=== Records for processing ===

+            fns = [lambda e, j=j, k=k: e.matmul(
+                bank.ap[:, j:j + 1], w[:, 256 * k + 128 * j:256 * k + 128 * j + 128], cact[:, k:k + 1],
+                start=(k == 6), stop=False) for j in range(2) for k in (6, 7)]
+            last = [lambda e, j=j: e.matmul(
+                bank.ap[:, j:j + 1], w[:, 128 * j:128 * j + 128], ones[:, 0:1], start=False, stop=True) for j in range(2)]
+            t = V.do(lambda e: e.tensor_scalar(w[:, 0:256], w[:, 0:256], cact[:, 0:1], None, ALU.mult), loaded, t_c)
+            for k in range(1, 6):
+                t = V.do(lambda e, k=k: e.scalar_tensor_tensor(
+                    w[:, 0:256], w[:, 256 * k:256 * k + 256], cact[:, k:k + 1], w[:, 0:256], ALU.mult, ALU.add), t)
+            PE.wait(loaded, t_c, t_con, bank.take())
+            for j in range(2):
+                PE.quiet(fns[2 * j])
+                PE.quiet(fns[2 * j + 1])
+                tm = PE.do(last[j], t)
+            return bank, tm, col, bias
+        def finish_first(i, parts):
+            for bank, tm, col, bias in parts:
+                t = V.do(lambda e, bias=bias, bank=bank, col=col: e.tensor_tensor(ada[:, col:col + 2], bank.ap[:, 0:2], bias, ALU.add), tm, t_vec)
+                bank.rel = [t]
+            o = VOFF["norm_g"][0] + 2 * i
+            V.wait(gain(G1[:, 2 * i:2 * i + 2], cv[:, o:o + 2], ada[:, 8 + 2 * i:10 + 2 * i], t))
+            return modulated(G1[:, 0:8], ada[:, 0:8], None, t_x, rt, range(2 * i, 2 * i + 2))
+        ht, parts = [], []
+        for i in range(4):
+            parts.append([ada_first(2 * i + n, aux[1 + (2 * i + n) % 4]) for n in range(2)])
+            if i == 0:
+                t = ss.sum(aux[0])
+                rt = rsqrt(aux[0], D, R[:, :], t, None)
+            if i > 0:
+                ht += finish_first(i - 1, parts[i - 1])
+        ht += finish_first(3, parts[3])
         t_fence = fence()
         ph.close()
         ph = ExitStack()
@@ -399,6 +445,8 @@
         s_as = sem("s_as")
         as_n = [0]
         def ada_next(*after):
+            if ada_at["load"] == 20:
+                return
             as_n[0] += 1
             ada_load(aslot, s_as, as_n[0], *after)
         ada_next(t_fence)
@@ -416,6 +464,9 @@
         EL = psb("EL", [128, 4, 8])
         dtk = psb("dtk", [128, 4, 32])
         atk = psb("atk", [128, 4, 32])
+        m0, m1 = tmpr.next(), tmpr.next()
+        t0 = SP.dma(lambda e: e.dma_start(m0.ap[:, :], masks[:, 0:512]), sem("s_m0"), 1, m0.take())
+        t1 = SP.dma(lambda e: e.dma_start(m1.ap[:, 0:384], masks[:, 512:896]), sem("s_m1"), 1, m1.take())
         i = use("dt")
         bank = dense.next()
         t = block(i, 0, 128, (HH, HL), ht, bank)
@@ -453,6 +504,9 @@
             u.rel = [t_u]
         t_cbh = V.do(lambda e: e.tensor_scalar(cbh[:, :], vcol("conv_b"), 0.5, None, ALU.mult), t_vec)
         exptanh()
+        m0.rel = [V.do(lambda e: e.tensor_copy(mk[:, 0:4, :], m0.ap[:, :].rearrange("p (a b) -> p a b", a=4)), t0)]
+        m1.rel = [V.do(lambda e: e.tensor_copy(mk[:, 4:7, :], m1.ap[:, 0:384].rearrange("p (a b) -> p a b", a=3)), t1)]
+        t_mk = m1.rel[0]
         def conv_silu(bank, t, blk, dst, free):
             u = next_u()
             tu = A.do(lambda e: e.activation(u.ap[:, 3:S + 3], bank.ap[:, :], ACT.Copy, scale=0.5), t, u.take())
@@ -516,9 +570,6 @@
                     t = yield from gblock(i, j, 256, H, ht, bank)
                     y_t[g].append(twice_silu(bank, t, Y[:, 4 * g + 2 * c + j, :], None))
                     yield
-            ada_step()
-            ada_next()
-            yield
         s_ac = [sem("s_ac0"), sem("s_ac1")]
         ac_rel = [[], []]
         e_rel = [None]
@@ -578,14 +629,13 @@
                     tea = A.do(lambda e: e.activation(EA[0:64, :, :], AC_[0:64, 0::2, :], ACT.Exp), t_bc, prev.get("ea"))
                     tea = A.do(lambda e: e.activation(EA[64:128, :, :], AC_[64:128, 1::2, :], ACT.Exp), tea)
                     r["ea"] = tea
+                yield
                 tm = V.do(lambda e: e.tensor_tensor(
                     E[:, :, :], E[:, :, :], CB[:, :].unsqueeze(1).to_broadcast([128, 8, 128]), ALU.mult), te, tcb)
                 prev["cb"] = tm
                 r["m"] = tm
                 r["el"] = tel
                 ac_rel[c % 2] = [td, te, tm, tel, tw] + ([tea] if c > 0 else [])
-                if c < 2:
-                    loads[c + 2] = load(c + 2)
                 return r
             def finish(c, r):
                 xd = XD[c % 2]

===
=== Records for processing ===

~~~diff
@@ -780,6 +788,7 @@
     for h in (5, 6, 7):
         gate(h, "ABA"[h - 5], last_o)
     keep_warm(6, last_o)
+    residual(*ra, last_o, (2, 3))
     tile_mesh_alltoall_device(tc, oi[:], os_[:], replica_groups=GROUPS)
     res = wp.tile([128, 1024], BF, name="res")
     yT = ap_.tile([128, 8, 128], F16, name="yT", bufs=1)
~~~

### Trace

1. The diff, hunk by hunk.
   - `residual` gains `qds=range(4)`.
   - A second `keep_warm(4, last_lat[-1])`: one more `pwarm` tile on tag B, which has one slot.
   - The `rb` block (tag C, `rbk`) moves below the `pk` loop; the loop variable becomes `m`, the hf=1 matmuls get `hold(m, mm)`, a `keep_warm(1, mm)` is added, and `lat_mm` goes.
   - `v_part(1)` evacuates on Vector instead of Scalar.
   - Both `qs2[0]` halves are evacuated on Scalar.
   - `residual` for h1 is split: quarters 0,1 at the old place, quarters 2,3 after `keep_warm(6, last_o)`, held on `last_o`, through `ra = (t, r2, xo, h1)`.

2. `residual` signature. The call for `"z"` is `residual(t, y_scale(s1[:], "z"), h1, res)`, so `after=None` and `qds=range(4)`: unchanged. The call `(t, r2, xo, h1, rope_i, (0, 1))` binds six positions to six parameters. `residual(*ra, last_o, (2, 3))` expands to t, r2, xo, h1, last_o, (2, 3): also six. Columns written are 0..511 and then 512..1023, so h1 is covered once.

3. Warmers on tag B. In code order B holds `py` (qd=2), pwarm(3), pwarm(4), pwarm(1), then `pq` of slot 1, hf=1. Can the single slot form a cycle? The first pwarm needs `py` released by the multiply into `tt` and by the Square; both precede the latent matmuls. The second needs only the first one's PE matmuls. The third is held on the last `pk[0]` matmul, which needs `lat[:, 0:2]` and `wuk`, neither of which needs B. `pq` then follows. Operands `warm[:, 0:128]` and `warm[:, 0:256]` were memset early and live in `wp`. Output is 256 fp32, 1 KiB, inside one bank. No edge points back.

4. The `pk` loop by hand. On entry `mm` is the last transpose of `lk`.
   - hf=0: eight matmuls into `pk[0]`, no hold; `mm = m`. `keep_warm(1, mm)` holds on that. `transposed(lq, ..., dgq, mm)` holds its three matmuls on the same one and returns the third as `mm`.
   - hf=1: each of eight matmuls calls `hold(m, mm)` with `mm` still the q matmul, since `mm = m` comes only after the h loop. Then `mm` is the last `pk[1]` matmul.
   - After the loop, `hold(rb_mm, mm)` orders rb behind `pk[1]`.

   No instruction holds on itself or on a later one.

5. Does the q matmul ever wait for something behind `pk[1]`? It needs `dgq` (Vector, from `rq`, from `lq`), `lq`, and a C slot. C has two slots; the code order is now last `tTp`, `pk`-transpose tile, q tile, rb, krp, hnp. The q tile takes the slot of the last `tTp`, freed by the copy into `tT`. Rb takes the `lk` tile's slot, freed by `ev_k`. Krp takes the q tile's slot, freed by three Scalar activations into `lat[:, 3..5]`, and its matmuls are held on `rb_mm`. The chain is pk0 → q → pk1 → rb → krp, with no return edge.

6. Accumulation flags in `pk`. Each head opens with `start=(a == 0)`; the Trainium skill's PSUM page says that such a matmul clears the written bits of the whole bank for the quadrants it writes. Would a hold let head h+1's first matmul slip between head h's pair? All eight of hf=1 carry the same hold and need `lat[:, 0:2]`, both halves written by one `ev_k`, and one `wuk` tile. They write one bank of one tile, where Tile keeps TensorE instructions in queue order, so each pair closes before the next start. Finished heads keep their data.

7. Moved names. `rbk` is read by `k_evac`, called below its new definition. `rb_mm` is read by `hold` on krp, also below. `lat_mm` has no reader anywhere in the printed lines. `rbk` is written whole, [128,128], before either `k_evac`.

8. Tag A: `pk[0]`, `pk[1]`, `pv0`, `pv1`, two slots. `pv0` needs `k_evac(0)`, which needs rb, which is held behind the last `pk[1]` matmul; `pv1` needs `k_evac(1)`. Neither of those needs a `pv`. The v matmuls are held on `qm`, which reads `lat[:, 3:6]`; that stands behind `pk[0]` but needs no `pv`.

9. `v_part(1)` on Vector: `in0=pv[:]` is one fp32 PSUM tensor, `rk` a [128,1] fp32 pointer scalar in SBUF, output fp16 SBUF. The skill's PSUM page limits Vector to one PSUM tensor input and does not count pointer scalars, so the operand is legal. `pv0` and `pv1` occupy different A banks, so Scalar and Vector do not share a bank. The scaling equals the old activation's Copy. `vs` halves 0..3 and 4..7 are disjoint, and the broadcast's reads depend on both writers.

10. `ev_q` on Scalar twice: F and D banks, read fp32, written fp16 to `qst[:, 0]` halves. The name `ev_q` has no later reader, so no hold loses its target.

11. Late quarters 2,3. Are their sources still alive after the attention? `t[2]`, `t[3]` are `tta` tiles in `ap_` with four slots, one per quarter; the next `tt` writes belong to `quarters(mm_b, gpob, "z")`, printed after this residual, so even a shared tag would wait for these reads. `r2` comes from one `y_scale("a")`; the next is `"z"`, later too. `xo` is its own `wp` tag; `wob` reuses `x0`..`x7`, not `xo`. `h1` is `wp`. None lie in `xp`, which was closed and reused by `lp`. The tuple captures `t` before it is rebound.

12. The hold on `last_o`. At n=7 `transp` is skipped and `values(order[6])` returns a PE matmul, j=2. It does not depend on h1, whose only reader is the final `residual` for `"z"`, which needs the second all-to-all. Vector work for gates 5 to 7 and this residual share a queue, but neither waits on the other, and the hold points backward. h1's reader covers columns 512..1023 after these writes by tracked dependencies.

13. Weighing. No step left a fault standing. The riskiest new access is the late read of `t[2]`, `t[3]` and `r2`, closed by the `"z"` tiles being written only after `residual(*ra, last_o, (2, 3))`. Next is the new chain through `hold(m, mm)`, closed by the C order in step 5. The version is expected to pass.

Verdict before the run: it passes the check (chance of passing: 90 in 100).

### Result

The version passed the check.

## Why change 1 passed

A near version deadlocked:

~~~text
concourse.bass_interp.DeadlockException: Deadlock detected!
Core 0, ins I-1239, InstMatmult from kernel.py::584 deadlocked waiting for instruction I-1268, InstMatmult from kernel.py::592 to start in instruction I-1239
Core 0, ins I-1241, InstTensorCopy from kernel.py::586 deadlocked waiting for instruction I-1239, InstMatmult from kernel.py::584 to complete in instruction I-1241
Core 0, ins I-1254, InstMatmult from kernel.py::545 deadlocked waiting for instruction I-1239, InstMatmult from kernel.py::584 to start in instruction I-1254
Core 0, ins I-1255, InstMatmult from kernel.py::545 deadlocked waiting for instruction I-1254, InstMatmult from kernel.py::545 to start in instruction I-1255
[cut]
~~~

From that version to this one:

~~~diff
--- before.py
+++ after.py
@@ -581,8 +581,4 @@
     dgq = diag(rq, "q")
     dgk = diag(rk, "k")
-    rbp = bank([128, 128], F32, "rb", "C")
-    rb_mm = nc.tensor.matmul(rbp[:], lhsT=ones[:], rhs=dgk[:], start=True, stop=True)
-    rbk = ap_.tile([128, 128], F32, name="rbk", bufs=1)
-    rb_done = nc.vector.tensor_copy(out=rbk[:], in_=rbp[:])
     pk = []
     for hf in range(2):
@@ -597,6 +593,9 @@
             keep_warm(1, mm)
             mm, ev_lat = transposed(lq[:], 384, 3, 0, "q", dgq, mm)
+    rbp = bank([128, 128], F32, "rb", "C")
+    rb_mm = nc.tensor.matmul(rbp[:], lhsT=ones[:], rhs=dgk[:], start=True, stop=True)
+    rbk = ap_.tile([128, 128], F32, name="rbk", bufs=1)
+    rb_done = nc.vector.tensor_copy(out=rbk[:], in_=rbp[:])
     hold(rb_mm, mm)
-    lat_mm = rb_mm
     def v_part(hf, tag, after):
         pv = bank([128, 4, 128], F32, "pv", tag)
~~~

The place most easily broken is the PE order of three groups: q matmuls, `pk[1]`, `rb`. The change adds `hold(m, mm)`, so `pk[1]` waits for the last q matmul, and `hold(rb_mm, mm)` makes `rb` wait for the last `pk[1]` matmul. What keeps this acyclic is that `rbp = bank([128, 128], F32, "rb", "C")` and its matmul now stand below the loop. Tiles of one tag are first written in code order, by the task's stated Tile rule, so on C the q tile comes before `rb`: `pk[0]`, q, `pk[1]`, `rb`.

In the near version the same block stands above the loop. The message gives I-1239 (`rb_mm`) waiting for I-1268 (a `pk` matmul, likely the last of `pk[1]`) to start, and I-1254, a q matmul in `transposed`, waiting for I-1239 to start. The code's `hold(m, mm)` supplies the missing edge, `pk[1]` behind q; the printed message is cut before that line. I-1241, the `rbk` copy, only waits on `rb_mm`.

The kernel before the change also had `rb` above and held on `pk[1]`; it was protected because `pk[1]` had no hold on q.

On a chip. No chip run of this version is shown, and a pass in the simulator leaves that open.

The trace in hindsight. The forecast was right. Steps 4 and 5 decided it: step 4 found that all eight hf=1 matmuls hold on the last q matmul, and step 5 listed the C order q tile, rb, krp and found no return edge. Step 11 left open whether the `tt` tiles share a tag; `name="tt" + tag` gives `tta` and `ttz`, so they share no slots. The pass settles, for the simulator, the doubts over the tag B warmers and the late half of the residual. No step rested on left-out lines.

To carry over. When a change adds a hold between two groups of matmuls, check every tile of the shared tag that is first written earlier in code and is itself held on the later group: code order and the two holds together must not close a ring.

===

▸ **What is required**: Everything in the material above from the line that has "instead of Scalar." through the line that has "No instruction holds" must be duplicated exactly, with no other lines given.

▸ **Output below**:
   - `v_part(1)` evacuates on Vector instead of Scalar.
   - Both `qs2[0]` halves are evacuated on Scalar.
   - `residual` for h1 is split: quarters 0,1 at the old place, quarters 2,3 after `keep_warm(6, last_o)`, held on `last_o`, through `ra = (t, r2, xo, h1)`.

2. `residual` signature. The call for `"z"` is `residual(t, y_scale(s1[:], "z"), h1, res)`, so `after=None` and `qds=range(4)`: unchanged. The call `(t, r2, xo, h1, rope_i, (0, 1))` binds six positions to six parameters. `residual(*ra, last_o, (2, 3))` expands to t, r2, xo, h1, last_o, (2, 3): also six. Columns written are 0..511 and then 512..1023, so h1 is covered once.

3. Warmers on tag B. In code order B holds `py` (qd=2), pwarm(3), pwarm(4), pwarm(1), then `pq` of slot 1, hf=1. Can the single slot form a cycle? The first pwarm needs `py` released by the multiply into `tt` and by the Square; both precede the latent matmuls. The second needs only the first one's PE matmuls. The third is held on the last `pk[0]` matmul, which needs `lat[:, 0:2]` and `wuk`, neither of which needs B. `pq` then follows. Operands `warm[:, 0:128]` and `warm[:, 0:256]` were memset early and live in `wp`. Output is 256 fp32, 1 KiB, inside one bank. No edge points back.

4. The `pk` loop by hand. On entry `mm` is the last transpose of `lk`.
   - hf=0: eight matmuls into `pk[0]`, no hold; `mm = m`. `keep_warm(1, mm)` holds on that. `transposed(lq, ..., dgq, mm)` holds its three matmuls on the same one and returns the third as `mm`.
   - hf=1: each of eight matmuls calls `hold(m, mm)` with `mm` still the q matmul, since `mm = m` comes only after the h loop. Then `mm` is the last `pk[1]` matmul.
   - After the loop, `hold(rb_mm, mm)` orders rb behind `pk[1]`.

   No instruction holds on itself or on a later one.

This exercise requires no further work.